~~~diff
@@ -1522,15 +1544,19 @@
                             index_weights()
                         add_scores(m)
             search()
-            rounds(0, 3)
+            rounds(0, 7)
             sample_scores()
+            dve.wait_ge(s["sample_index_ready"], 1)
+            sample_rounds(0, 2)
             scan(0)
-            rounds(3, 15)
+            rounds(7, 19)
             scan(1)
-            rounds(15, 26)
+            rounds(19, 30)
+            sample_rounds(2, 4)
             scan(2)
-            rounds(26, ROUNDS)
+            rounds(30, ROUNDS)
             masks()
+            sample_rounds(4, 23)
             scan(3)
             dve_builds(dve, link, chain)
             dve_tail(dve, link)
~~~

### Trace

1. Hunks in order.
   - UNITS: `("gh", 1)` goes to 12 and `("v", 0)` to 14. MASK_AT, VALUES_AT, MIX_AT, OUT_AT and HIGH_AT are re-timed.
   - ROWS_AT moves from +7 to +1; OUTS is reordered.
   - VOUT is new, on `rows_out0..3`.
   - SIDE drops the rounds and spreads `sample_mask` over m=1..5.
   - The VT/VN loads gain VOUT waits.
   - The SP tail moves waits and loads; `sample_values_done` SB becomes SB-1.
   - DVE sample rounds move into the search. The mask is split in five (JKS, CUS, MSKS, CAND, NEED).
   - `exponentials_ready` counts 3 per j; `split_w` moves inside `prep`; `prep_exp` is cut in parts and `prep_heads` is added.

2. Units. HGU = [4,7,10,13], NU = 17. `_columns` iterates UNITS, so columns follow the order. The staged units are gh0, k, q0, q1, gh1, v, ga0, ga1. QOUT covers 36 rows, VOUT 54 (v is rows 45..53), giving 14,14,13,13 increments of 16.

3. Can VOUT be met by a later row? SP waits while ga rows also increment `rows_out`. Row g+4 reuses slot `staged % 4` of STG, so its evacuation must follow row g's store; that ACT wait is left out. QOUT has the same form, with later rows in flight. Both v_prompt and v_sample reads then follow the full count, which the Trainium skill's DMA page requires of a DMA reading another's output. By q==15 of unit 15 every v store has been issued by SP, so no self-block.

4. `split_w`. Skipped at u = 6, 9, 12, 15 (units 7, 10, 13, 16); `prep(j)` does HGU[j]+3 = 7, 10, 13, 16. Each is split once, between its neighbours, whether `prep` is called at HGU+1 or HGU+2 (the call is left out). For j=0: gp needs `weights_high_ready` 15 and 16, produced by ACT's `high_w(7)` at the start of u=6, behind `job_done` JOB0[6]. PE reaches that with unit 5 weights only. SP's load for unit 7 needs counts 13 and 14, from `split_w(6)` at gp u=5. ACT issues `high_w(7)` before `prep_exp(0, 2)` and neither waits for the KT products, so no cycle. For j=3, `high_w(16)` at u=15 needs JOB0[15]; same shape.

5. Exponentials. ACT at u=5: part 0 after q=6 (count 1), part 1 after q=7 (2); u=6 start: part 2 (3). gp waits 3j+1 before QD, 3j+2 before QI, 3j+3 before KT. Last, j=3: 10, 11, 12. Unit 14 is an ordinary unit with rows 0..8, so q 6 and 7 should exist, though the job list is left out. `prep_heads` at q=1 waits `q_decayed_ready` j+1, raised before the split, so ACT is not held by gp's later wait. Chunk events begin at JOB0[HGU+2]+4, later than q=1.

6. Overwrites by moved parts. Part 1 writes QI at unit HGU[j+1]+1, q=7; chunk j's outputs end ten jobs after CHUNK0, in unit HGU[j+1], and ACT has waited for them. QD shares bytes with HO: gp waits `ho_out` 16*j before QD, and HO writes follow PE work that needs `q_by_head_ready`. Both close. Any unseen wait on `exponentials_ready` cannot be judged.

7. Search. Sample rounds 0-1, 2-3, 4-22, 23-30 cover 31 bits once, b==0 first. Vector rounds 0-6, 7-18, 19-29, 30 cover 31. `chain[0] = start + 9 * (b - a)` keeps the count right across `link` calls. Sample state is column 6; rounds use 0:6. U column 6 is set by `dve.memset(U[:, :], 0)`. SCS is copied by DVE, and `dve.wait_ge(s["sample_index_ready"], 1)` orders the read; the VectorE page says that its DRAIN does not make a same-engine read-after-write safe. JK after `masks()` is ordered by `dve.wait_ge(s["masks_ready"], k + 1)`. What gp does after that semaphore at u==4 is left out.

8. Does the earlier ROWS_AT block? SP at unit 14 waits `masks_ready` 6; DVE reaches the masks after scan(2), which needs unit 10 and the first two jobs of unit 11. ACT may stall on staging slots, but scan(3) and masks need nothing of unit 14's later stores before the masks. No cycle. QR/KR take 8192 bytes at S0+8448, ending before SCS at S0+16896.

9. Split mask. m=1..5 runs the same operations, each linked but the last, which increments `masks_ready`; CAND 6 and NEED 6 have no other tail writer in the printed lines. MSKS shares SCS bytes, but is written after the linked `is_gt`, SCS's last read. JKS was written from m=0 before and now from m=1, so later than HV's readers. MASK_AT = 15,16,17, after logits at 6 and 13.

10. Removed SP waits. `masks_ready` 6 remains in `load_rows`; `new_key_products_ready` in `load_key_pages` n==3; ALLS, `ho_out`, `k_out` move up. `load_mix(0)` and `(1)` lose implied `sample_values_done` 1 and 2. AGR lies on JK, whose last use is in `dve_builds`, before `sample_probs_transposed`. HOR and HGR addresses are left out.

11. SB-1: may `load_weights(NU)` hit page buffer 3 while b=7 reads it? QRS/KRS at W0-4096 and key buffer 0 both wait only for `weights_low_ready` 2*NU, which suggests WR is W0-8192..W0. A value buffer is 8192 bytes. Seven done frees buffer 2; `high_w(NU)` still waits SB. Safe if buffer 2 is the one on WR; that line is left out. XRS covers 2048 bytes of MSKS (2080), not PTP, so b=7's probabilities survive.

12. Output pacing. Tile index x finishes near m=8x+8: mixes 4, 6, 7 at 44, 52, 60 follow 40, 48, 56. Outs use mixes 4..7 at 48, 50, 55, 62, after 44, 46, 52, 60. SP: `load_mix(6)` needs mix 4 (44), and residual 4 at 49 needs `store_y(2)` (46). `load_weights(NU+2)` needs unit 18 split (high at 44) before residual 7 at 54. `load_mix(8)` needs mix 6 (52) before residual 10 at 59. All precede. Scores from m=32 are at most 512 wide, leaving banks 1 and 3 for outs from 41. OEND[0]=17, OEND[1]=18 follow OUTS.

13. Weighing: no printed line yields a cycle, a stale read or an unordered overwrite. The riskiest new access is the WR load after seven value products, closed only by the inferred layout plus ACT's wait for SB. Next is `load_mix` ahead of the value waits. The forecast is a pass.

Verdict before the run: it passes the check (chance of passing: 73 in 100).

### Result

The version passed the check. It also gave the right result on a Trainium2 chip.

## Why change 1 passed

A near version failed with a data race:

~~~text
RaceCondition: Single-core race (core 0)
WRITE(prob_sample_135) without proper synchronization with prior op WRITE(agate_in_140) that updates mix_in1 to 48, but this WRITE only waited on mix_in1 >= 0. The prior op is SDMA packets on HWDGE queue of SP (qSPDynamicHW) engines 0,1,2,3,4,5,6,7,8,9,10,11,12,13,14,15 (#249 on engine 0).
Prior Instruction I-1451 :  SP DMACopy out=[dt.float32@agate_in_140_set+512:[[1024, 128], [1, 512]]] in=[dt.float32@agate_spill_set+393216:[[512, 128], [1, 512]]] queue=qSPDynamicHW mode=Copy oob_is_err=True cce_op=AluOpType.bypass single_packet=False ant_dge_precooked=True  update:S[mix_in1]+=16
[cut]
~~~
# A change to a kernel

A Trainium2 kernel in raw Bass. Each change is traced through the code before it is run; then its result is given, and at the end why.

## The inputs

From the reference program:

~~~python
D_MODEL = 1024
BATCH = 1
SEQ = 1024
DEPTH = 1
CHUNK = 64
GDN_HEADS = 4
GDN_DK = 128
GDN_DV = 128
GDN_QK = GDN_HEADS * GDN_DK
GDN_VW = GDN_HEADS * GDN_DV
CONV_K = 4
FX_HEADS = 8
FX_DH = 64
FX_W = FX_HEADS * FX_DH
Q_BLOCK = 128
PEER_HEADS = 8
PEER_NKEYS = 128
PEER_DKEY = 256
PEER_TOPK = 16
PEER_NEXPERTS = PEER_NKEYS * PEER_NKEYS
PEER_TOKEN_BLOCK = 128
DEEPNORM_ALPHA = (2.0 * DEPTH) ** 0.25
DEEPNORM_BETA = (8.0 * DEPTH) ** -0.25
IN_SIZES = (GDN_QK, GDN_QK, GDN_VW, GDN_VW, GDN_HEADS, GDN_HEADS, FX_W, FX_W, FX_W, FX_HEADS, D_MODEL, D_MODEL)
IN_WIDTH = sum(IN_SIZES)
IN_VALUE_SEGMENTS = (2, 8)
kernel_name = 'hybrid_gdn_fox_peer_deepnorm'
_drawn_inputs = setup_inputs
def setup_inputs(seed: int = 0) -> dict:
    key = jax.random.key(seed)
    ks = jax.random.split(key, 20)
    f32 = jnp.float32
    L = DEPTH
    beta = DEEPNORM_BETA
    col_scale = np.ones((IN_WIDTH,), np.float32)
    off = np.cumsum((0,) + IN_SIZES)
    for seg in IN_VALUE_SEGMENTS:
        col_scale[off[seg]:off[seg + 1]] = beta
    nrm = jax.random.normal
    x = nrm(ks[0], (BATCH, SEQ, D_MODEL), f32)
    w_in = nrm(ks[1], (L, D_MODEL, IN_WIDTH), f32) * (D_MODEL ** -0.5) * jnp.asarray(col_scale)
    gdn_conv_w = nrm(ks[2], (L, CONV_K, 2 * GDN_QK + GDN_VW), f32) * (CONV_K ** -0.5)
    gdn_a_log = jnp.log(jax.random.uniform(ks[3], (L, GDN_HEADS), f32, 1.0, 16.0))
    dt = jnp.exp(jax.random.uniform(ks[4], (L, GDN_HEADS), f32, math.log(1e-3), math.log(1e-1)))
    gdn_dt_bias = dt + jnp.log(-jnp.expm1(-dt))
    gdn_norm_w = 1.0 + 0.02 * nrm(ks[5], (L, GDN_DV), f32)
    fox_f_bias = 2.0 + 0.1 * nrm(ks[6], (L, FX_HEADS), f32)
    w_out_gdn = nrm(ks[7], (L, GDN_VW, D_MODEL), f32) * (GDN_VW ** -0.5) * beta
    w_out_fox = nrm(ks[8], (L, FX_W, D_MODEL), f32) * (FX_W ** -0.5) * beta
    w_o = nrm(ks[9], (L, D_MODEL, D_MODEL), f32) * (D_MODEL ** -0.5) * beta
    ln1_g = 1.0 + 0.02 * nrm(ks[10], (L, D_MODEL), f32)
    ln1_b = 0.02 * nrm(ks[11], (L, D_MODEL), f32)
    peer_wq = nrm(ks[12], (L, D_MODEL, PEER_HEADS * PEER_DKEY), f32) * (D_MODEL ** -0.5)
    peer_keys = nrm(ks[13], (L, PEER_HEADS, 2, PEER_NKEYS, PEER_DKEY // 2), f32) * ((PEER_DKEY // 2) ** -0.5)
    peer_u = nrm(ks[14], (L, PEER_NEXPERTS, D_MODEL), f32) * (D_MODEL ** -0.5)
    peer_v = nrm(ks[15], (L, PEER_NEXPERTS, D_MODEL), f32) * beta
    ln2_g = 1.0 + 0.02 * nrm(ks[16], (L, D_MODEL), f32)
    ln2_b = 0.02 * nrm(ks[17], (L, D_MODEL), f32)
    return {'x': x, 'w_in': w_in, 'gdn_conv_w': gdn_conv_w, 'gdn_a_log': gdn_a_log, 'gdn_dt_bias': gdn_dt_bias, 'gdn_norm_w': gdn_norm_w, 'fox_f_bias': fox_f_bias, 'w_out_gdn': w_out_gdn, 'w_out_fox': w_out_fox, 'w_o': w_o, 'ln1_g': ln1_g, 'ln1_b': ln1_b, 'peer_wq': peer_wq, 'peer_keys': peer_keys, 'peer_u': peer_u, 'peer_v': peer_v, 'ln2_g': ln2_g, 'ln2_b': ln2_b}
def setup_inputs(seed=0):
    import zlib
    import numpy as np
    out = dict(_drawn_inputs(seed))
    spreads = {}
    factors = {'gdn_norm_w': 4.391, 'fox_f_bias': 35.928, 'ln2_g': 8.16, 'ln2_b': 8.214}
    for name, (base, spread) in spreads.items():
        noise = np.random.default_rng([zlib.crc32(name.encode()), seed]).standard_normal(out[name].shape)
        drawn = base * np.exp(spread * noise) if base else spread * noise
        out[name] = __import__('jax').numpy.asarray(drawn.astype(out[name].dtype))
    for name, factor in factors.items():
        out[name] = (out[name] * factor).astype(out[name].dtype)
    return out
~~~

To do: Which lines contain "moves"? Copy each of them from the listing.

Result for this exercise:
   - ROWS_AT moves from +7 to +1; OUTS is reordered.
   - The SP tail moves waits and loads; `sample_values_done` SB becomes SB-1.
   - `exponentials_ready` counts 3 per j; `split_w` moves inside `prep`; `prep_exp` is cut in parts and `prep_heads` is added.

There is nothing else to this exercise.